**WHAT IS EXPECTED**
Take the lines below beginning at the line that has "sp.wait_ge(h2x_saved, 16)" and stopping after the line that has "for y in range(P", and print them exactly as they are, with no other lines.

Data excerpts:
───
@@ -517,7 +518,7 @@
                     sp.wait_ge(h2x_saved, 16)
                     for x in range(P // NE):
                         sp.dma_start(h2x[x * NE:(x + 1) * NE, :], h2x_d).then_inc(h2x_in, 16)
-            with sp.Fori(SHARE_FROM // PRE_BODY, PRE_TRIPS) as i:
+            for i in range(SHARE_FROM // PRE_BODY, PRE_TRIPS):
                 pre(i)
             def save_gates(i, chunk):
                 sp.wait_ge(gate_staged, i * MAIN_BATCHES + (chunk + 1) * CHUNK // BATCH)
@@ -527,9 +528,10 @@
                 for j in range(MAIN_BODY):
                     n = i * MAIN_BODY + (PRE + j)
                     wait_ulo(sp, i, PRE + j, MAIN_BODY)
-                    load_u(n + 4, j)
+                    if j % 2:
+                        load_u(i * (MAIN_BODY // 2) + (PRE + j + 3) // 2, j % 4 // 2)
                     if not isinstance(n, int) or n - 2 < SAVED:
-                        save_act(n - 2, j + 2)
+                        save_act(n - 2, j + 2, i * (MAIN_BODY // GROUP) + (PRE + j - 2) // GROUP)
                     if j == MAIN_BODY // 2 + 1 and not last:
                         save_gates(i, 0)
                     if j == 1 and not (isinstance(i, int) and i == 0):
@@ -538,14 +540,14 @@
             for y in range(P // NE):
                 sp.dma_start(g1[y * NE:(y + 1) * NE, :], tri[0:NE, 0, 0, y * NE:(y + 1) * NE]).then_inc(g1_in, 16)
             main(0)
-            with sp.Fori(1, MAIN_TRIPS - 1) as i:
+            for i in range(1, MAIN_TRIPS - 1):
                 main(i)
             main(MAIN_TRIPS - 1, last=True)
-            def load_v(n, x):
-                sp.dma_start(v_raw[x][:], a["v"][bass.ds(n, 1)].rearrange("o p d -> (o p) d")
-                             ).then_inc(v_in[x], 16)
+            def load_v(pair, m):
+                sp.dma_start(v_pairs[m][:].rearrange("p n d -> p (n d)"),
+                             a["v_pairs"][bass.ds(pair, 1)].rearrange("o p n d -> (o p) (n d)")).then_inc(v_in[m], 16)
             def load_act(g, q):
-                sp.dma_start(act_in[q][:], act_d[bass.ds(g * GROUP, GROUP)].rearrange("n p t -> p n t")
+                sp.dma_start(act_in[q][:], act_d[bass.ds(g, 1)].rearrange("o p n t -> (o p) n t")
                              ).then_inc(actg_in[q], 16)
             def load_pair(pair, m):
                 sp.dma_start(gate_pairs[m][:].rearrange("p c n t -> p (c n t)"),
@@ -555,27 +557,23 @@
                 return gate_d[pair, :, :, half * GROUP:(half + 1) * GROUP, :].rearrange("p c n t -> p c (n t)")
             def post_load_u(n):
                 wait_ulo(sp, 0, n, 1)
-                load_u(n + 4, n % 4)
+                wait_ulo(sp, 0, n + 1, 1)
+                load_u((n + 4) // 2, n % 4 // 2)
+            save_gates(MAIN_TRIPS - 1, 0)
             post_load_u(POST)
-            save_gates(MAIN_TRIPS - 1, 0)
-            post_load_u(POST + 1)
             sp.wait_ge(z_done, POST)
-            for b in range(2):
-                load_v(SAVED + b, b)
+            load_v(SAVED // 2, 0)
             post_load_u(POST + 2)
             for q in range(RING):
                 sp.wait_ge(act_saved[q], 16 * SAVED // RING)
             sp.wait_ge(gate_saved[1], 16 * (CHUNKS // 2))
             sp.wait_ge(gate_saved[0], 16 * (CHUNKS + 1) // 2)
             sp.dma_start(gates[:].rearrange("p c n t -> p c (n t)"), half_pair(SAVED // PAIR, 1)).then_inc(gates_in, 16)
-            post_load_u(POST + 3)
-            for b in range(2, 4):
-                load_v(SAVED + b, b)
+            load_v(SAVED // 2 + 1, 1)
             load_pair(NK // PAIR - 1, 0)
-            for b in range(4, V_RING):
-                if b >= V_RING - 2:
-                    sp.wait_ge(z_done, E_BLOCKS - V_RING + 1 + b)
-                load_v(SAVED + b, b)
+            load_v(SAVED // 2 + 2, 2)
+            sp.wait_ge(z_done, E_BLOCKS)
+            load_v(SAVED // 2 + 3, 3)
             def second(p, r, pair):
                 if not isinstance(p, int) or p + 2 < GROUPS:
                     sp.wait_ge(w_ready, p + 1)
───
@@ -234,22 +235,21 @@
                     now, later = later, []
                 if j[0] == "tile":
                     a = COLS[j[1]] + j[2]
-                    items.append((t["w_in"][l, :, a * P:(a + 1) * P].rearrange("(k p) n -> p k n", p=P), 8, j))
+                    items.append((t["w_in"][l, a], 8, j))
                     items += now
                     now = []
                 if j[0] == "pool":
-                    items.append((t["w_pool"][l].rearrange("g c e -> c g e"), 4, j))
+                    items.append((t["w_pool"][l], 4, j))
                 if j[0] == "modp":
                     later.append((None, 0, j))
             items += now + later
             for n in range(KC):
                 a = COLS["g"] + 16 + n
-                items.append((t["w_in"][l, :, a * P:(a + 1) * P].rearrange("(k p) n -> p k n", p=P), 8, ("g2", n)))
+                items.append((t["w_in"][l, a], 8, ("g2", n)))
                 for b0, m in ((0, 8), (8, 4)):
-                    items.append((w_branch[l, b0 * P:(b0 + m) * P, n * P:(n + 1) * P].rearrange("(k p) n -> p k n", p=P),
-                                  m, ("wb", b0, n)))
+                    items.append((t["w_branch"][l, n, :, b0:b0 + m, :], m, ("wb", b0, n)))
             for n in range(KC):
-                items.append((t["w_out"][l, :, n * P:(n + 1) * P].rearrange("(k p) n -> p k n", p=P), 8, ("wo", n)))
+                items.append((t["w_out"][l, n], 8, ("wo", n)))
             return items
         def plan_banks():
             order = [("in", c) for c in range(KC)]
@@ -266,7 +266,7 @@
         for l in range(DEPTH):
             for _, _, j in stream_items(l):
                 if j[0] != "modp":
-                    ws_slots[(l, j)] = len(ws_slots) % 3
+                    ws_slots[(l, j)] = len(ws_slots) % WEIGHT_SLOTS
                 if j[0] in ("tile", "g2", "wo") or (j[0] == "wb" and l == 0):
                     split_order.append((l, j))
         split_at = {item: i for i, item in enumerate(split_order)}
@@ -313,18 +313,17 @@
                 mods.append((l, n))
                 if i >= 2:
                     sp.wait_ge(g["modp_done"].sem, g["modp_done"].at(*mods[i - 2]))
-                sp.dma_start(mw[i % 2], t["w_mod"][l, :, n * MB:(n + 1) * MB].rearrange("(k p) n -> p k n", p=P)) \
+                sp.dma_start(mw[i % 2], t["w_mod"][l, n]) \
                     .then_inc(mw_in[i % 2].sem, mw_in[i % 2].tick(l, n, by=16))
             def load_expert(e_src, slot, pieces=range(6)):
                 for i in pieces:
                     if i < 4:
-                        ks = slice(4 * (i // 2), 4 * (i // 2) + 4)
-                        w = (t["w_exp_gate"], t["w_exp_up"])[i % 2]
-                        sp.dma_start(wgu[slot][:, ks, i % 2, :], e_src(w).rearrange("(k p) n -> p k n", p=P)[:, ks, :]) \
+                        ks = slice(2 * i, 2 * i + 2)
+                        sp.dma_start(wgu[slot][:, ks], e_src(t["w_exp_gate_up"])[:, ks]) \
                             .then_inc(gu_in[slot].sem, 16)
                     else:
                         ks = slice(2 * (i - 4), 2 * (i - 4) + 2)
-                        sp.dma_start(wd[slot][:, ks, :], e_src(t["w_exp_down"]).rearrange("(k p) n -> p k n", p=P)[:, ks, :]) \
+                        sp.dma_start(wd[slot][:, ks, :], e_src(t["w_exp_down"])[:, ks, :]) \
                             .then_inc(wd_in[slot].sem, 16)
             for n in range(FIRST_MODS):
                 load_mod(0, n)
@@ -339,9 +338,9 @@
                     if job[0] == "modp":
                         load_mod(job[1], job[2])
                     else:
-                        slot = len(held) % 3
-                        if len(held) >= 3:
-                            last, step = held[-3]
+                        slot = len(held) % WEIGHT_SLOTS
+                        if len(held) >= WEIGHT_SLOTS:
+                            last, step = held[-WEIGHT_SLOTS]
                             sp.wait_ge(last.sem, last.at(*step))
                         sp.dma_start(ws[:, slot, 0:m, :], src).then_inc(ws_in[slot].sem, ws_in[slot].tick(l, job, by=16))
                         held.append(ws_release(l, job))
───
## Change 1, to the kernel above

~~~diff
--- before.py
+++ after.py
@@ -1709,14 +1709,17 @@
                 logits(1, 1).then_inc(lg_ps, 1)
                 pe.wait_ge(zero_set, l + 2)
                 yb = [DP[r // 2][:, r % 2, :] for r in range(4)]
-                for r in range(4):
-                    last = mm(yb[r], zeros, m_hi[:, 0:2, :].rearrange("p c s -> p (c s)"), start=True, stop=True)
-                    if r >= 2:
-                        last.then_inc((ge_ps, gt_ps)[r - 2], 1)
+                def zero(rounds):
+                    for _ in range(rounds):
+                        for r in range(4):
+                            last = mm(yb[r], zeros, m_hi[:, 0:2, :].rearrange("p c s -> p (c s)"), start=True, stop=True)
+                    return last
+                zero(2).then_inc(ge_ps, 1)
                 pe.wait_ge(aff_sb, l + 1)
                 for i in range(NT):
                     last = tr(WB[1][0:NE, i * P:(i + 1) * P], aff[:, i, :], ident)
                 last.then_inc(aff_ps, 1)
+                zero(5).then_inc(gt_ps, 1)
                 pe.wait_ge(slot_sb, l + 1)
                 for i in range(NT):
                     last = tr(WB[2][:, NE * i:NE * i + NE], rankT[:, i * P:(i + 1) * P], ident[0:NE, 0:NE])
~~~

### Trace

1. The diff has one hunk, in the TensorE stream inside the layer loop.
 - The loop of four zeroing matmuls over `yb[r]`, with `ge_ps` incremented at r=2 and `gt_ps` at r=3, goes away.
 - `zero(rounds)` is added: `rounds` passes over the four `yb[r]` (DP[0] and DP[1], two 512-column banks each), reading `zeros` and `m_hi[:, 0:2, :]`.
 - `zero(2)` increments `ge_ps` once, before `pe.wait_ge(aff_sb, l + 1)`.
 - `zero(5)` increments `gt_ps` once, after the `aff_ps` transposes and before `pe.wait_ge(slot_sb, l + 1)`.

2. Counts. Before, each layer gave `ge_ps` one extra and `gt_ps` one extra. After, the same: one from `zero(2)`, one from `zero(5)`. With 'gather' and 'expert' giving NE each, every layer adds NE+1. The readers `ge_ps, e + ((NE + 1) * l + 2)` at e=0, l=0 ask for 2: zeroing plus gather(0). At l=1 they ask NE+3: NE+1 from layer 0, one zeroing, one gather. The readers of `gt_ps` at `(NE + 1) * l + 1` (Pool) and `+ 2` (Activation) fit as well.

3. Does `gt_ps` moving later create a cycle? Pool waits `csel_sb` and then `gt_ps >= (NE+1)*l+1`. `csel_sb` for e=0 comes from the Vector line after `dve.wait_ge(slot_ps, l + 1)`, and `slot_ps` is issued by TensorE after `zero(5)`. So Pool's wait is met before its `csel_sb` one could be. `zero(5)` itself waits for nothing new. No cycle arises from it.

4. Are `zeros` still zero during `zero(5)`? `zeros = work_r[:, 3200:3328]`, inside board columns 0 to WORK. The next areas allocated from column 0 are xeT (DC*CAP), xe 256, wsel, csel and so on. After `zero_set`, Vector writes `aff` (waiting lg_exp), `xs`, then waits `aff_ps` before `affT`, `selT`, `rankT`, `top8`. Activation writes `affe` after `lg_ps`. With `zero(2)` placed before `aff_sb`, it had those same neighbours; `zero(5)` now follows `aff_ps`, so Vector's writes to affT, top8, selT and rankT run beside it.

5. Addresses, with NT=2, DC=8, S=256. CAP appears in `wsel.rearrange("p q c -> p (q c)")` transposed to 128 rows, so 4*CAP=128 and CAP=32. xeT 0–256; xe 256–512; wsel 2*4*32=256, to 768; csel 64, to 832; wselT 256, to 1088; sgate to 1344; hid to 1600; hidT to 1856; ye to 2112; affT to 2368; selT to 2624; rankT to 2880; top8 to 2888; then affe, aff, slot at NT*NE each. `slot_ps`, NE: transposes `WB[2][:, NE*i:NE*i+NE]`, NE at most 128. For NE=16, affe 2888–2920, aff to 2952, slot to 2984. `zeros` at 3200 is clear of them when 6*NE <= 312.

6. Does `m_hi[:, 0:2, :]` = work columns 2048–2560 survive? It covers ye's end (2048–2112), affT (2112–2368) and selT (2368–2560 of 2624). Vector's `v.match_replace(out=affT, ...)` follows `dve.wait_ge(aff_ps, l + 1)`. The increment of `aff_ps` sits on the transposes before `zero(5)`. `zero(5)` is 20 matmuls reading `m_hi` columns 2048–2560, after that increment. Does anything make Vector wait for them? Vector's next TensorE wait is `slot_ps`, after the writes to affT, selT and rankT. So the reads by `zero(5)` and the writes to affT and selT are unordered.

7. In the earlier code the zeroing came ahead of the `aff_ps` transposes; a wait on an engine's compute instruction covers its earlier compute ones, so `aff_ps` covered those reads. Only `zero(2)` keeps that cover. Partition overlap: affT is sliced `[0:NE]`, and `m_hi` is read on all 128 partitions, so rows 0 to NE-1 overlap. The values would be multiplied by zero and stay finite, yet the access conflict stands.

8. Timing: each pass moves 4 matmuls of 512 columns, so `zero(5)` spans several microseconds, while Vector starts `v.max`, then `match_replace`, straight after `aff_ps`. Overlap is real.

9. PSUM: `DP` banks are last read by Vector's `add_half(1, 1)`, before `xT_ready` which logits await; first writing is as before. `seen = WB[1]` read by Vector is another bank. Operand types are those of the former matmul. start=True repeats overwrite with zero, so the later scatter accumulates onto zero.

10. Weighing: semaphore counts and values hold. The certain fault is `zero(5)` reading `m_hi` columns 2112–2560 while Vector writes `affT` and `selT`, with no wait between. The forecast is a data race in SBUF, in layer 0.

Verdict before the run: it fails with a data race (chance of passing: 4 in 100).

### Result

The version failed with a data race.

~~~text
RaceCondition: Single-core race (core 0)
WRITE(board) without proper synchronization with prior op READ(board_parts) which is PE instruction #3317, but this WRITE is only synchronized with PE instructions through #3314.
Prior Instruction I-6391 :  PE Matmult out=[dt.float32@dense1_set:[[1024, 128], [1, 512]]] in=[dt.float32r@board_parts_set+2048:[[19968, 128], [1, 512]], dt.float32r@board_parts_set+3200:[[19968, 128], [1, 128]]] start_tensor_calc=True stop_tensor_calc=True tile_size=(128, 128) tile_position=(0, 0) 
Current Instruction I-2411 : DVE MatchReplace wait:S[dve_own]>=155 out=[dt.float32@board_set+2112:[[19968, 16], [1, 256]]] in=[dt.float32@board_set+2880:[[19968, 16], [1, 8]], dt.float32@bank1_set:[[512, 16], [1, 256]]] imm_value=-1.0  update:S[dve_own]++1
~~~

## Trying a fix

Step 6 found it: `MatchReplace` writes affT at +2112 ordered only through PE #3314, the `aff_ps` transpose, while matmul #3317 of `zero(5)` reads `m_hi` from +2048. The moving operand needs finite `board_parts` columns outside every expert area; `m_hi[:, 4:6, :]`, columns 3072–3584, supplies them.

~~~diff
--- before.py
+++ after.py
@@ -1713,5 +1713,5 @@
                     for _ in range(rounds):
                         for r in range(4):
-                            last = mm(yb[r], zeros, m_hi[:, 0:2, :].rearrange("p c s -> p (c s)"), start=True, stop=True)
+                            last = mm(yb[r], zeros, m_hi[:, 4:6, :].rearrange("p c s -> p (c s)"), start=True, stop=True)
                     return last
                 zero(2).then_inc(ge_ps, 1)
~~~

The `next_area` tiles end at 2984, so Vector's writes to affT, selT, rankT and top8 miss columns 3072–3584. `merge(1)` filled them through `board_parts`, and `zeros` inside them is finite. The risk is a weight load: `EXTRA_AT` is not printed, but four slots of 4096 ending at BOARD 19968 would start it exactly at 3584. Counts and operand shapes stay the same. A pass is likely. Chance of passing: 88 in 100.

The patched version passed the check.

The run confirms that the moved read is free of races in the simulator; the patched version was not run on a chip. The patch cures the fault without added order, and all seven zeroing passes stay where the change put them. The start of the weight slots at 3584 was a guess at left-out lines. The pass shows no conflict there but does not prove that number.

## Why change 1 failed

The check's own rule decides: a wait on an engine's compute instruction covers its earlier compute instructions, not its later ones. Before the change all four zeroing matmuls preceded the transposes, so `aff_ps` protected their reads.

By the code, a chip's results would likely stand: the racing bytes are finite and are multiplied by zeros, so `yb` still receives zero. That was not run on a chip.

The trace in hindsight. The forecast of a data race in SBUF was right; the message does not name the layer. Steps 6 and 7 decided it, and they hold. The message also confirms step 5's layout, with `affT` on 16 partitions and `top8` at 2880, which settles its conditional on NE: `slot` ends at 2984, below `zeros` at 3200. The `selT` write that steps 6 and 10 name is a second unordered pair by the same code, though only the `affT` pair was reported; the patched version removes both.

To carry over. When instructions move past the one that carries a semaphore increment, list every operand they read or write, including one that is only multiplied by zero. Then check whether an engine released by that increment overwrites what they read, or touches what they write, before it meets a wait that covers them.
───
**REPLY TO THE TASK**
                     sp.wait_ge(h2x_saved, 16)
                     for x in range(P // NE):
                         sp.dma_start(h2x[x * NE:(x + 1) * NE, :], h2x_d).then_inc(h2x_in, 16)
-            with sp.Fori(SHARE_FROM // PRE_BODY, PRE_TRIPS) as i:
+            for i in range(SHARE_FROM // PRE_BODY, PRE_TRIPS):
                 pre(i)
             def save_gates(i, chunk):
                 sp.wait_ge(gate_staged, i * MAIN_BATCHES + (chunk + 1) * CHUNK // BATCH)
@@ -527,9 +528,10 @@
                 for j in range(MAIN_BODY):
                     n = i * MAIN_BODY + (PRE + j)
                     wait_ulo(sp, i, PRE + j, MAIN_BODY)
-                    load_u(n + 4, j)
+                    if j % 2:
+                        load_u(i * (MAIN_BODY // 2) + (PRE + j + 3) // 2, j % 4 // 2)
                     if not isinstance(n, int) or n - 2 < SAVED:
-                        save_act(n - 2, j + 2)
+                        save_act(n - 2, j + 2, i * (MAIN_BODY // GROUP) + (PRE + j - 2) // GROUP)
                     if j == MAIN_BODY // 2 + 1 and not last:
                         save_gates(i, 0)
                     if j == 1 and not (isinstance(i, int) and i == 0):
@@ -538,14 +540,14 @@
             for y in range(P // NE):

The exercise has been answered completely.